Wherever "lambda" turns up in a line of the entries below, that line counts. Say how many such lines there are, with no other words.

INPUT DATA
_ _ _ _

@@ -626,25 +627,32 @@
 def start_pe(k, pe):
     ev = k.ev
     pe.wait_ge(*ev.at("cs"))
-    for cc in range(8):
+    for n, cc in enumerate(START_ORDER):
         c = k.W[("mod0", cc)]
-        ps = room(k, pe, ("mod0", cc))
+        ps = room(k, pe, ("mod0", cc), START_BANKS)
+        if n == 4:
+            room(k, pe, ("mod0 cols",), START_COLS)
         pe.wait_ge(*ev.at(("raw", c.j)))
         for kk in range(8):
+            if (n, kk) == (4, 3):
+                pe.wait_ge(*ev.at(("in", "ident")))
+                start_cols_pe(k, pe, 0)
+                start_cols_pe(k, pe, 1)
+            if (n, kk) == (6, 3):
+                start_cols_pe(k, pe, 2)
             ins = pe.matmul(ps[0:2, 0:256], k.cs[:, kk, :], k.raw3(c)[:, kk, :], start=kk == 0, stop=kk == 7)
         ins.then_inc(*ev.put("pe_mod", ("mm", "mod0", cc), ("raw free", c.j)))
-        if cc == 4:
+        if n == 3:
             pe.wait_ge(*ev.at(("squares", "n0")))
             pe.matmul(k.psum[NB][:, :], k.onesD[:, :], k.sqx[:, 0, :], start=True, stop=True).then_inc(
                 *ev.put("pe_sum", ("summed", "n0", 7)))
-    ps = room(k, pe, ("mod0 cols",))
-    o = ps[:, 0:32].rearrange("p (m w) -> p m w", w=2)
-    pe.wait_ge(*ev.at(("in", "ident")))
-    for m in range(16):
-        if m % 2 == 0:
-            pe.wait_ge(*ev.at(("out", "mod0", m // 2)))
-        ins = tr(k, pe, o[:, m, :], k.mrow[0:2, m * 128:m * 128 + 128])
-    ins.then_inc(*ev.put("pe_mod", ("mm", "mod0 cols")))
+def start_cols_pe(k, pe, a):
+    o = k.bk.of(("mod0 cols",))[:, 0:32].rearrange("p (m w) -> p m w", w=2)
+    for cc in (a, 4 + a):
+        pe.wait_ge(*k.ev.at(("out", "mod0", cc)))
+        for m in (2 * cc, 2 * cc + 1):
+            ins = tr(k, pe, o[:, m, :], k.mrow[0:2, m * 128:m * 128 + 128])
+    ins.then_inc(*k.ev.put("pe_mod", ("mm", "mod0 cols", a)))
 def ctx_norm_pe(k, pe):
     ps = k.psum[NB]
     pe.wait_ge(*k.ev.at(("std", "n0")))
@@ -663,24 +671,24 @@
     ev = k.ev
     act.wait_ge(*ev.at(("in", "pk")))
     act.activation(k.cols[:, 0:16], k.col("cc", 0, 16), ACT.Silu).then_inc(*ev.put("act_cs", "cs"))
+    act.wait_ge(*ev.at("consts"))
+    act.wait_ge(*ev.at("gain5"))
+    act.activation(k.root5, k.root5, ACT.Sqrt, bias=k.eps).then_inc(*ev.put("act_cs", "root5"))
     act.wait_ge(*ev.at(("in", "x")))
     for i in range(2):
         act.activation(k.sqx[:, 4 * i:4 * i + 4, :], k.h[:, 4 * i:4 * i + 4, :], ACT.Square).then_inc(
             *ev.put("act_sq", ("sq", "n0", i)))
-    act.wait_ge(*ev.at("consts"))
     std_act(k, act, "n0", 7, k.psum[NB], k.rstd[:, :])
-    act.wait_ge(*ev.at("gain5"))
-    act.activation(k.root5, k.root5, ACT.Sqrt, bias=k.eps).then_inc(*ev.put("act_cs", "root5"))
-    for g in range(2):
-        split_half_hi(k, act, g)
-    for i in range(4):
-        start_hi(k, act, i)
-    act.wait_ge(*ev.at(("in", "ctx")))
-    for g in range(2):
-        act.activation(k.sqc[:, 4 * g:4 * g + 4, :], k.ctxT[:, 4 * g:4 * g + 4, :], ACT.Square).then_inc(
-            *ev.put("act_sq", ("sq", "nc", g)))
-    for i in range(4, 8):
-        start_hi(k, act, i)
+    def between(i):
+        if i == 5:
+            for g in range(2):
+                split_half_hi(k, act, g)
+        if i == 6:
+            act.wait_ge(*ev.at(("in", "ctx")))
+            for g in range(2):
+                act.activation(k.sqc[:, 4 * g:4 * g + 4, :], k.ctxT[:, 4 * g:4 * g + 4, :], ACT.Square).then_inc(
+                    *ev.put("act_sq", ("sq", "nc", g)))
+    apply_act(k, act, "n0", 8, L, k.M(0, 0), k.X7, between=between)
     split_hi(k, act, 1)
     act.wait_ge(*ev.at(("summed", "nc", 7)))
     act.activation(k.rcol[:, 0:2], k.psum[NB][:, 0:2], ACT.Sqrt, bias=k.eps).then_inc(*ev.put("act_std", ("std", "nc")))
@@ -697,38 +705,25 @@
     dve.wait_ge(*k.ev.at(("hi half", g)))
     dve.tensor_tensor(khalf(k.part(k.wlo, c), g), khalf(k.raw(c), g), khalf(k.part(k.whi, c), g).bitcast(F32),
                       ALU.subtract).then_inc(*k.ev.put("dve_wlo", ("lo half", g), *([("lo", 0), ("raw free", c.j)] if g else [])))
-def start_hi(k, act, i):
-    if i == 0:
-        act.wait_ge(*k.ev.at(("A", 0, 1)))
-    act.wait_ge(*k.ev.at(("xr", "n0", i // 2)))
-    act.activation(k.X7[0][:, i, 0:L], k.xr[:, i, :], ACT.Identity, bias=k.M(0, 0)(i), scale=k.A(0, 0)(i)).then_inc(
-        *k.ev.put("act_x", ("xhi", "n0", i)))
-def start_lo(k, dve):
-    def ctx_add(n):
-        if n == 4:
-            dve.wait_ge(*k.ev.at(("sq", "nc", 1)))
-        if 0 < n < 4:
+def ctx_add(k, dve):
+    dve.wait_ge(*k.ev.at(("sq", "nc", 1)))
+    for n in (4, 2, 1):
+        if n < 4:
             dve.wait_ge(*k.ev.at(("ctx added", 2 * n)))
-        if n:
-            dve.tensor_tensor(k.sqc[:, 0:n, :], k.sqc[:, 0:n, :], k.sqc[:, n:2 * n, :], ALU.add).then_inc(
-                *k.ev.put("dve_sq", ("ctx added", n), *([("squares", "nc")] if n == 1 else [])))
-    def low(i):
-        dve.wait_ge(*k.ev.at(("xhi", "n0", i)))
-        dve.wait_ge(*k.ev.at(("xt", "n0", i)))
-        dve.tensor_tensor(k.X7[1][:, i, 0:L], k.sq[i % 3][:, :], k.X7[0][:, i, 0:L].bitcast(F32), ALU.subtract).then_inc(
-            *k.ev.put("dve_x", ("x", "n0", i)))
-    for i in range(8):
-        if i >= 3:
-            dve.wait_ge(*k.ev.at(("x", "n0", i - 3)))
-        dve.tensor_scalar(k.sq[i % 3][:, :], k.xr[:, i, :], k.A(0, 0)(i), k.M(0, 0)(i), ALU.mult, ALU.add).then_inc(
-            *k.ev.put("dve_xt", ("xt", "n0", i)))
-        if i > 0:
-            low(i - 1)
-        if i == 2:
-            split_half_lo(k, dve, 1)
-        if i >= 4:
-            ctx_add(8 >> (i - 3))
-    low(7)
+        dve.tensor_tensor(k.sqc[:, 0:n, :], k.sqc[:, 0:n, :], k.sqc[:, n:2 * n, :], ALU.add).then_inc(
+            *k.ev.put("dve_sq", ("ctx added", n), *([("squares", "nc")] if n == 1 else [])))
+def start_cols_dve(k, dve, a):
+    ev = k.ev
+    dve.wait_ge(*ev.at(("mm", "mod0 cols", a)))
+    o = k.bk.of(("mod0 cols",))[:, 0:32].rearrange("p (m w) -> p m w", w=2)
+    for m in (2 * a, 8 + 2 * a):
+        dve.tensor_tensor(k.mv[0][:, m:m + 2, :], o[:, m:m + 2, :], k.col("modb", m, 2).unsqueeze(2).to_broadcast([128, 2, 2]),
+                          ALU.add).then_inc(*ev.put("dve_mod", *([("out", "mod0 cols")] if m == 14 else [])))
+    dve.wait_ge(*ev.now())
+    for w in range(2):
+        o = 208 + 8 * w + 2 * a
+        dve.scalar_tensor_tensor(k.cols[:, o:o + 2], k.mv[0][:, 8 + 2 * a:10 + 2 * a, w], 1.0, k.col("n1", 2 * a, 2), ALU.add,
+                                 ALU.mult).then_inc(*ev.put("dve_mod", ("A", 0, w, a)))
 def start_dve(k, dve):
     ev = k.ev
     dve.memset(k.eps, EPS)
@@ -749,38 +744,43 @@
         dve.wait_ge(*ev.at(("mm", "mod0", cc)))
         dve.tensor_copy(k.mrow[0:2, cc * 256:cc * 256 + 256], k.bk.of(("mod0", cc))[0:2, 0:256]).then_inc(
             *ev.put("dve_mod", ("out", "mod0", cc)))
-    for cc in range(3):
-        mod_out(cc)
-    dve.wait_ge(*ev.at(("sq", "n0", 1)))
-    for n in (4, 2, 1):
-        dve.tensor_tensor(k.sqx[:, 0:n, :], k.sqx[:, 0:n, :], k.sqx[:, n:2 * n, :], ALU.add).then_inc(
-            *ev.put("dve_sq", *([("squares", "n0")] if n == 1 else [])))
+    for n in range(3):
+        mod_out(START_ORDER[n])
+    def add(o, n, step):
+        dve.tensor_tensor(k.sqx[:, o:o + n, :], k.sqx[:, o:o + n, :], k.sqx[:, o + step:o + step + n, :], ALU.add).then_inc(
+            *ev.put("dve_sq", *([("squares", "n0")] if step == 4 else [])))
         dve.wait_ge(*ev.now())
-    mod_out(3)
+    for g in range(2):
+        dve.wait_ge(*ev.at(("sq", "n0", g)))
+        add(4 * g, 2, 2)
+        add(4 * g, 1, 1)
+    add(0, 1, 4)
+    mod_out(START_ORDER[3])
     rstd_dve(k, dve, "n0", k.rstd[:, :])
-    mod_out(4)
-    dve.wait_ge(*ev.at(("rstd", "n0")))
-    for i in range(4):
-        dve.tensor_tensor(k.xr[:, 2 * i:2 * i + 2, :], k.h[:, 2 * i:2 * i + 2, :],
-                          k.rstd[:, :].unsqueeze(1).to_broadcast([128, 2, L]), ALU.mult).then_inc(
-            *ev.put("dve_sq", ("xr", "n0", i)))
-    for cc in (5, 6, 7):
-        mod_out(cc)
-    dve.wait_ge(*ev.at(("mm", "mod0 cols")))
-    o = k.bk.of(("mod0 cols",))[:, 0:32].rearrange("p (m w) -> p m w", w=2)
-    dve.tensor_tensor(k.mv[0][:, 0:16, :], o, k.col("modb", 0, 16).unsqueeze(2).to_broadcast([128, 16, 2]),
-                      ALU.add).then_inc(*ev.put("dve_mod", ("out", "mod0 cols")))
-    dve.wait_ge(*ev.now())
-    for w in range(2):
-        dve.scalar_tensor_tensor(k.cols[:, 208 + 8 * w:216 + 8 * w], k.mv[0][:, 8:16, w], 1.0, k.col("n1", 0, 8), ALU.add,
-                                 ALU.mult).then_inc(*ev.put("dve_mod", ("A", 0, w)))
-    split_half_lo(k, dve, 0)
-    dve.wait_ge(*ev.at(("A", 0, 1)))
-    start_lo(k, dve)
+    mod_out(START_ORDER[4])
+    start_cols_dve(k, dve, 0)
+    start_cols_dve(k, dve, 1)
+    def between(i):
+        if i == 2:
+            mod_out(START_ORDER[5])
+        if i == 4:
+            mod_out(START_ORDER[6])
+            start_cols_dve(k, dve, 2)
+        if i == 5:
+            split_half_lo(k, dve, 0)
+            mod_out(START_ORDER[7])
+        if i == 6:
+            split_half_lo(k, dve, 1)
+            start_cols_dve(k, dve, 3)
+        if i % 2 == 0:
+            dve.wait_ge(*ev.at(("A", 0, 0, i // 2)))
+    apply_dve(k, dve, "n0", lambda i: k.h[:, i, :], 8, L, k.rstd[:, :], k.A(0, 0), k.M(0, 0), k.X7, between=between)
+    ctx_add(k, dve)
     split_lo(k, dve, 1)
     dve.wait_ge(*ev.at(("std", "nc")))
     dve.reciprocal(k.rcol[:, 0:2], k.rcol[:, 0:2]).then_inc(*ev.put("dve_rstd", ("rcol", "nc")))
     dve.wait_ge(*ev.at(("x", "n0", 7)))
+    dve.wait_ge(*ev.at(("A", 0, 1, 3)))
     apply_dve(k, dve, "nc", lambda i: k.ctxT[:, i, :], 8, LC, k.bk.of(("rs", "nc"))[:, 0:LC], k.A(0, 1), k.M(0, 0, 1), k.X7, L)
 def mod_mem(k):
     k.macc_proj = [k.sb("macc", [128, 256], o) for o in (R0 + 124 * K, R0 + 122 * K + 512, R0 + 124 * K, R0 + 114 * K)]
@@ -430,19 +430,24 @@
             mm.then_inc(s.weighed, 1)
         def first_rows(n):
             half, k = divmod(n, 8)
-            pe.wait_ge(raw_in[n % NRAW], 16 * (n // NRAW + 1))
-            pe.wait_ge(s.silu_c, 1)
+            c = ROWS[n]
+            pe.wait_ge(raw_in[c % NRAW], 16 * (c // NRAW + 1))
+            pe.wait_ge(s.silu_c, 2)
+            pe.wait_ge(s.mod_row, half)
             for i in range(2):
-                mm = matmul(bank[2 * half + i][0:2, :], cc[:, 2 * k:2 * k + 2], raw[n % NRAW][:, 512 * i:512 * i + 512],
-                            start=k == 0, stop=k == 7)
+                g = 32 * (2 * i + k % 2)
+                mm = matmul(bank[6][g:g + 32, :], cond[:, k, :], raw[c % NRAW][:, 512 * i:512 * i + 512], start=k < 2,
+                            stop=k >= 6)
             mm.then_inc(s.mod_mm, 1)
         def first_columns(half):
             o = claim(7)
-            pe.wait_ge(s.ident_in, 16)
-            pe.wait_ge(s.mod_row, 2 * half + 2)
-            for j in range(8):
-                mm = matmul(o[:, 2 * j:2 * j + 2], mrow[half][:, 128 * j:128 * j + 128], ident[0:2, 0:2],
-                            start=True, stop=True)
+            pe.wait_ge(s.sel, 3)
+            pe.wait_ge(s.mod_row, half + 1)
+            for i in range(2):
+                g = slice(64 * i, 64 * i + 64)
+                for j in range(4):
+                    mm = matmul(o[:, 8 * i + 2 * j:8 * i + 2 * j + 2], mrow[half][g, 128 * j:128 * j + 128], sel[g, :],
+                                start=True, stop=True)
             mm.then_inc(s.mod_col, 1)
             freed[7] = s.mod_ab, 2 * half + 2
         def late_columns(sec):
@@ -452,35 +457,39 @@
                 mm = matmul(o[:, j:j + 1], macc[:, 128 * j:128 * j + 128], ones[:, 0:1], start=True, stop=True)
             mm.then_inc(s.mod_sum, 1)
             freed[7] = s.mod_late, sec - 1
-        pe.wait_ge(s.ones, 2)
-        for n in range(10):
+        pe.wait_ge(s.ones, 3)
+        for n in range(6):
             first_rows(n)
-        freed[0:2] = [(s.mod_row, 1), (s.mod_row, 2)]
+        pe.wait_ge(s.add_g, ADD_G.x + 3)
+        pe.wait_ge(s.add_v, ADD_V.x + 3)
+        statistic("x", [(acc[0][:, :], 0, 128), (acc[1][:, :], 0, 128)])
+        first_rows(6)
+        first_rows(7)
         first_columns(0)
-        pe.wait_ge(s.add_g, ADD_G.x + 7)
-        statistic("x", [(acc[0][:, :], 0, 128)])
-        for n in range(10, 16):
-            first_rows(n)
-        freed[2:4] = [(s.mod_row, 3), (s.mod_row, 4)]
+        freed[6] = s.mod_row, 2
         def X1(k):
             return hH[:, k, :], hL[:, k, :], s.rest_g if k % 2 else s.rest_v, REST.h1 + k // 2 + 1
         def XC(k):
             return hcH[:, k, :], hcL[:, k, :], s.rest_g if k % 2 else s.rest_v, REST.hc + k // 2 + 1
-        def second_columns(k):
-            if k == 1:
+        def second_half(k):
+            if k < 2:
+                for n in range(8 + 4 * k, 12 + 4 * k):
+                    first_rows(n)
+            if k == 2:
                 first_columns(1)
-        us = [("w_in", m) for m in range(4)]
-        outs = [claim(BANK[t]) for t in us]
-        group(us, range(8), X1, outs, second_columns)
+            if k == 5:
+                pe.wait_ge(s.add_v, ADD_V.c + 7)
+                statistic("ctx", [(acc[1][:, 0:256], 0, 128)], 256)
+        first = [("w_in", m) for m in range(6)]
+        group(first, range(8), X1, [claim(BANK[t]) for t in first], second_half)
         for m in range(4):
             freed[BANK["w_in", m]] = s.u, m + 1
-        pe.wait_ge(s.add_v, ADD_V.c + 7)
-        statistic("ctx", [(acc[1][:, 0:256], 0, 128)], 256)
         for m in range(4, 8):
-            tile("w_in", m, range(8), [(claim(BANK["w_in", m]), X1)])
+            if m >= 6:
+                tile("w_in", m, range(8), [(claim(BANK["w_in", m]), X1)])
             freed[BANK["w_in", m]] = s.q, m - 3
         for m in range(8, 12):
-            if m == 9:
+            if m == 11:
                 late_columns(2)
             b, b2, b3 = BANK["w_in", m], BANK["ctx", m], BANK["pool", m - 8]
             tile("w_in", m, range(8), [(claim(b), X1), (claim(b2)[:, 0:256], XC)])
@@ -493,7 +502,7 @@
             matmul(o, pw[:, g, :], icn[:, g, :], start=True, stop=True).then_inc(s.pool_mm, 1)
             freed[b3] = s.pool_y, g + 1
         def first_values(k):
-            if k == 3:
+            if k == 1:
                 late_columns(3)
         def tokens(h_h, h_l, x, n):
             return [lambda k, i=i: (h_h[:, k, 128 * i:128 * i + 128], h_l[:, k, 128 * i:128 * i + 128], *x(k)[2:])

_ _ _ _

SOLUTION FOR THIS TASK
3